▶ [Work item]: Start at the line below containing "D_MODEL, PROJ_W), D_MODEL" and stop at the line containing "for name, (base, spread)". Repeat every line of that stretch exactly, and nothing outside it.

▶ [Information given]:
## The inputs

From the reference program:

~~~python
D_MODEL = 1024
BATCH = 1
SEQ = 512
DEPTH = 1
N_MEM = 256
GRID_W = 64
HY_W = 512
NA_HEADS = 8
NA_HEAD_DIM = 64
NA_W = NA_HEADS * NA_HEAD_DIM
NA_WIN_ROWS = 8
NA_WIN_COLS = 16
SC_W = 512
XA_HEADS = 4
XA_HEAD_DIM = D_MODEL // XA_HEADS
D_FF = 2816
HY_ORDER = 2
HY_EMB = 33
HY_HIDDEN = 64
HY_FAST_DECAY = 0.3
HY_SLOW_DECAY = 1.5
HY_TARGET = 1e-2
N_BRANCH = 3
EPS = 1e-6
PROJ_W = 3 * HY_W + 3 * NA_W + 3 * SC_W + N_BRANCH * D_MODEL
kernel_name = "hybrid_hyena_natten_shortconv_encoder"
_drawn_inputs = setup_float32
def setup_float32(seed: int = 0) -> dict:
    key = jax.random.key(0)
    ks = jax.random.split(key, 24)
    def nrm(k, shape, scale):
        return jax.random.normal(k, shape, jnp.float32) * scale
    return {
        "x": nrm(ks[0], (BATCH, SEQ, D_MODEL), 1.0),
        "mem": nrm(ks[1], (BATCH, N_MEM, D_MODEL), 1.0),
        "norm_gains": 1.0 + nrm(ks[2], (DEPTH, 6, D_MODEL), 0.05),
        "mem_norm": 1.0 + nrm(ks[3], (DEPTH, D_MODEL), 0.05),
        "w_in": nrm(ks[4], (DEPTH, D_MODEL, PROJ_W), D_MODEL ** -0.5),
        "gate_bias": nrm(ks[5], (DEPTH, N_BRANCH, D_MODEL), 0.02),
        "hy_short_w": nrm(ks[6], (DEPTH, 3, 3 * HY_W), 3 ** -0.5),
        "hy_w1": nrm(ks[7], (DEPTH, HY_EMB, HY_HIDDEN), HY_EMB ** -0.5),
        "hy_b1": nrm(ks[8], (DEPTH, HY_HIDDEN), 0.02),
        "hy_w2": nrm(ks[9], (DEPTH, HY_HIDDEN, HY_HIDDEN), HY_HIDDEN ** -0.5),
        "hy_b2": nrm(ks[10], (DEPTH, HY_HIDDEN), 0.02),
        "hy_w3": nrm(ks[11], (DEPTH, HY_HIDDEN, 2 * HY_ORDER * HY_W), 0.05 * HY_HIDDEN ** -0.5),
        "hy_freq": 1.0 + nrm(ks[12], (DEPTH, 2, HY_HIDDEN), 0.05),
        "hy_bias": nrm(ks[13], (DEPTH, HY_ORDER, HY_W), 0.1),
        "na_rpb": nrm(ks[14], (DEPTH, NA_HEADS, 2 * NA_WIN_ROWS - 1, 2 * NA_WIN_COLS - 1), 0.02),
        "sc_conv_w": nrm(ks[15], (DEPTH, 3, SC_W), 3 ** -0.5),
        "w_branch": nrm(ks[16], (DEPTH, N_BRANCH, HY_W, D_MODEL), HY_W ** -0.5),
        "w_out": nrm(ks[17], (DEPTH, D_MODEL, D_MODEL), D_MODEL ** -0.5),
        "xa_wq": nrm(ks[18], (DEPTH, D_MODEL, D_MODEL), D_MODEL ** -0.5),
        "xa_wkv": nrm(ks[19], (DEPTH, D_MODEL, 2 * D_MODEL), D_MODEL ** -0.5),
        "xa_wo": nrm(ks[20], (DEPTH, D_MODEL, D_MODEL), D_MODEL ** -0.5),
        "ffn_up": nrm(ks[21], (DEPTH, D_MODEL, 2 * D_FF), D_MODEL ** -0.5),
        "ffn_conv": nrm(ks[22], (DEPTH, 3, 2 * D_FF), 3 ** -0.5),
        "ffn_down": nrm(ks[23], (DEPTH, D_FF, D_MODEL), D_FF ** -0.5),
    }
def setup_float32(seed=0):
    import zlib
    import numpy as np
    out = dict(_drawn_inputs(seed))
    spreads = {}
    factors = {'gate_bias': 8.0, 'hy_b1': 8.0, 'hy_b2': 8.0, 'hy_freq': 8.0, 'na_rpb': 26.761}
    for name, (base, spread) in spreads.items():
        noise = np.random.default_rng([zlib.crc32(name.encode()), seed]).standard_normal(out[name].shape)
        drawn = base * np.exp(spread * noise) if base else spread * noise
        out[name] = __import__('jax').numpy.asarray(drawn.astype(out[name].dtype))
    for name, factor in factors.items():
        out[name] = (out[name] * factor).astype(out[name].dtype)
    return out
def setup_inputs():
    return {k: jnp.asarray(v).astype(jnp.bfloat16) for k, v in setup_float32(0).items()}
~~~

▶ [Result of the task]:
        "w_in": nrm(ks[4], (DEPTH, D_MODEL, PROJ_W), D_MODEL ** -0.5),
        "gate_bias": nrm(ks[5], (DEPTH, N_BRANCH, D_MODEL), 0.02),
        "hy_short_w": nrm(ks[6], (DEPTH, 3, 3 * HY_W), 3 ** -0.5),
        "hy_w1": nrm(ks[7], (DEPTH, HY_EMB, HY_HIDDEN), HY_EMB ** -0.5),
        "hy_b1": nrm(ks[8], (DEPTH, HY_HIDDEN), 0.02),
        "hy_w2": nrm(ks[9], (DEPTH, HY_HIDDEN, HY_HIDDEN), HY_HIDDEN ** -0.5),
        "hy_b2": nrm(ks[10], (DEPTH, HY_HIDDEN), 0.02),
        "hy_w3": nrm(ks[11], (DEPTH, HY_HIDDEN, 2 * HY_ORDER * HY_W), 0.05 * HY_HIDDEN ** -0.5),
        "hy_freq": 1.0 + nrm(ks[12], (DEPTH, 2, HY_HIDDEN), 0.05),
        "hy_bias": nrm(ks[13], (DEPTH, HY_ORDER, HY_W), 0.1),
        "na_rpb": nrm(ks[14], (DEPTH, NA_HEADS, 2 * NA_WIN_ROWS - 1, 2 * NA_WIN_COLS - 1), 0.02),
        "sc_conv_w": nrm(ks[15], (DEPTH, 3, SC_W), 3 ** -0.5),
        "w_branch": nrm(ks[16], (DEPTH, N_BRANCH, HY_W, D_MODEL), HY_W ** -0.5),
        "w_out": nrm(ks[17], (DEPTH, D_MODEL, D_MODEL), D_MODEL ** -0.5),
        "xa_wq": nrm(ks[18], (DEPTH, D_MODEL, D_MODEL), D_MODEL ** -0.5),
        "xa_wkv": nrm(ks[19], (DEPTH, D_MODEL, 2 * D_MODEL), D_MODEL ** -0.5),
        "xa_wo": nrm(ks[20], (DEPTH, D_MODEL, D_MODEL), D_MODEL ** -0.5),
        "ffn_up": nrm(ks[21], (DEPTH, D_MODEL, 2 * D_FF), D_MODEL ** -0.5),
        "ffn_conv": nrm(ks[22], (DEPTH, 3, 2 * D_FF), 3 ** -0.5),
        "ffn_down": nrm(ks[23], (DEPTH, D_FF, D_MODEL), D_FF ** -0.5),
    }
def setup_float32(seed=0):
    import zlib
    import numpy as np
    out = dict(_drawn_inputs(seed))
    spreads = {}
    factors = {'gate_bias': 8.0, 'hy_b1': 8.0, 'hy_b2': 8.0, 'hy_freq': 8.0, 'na_rpb': 26.761}
    for name, (base, spread) in spreads.items():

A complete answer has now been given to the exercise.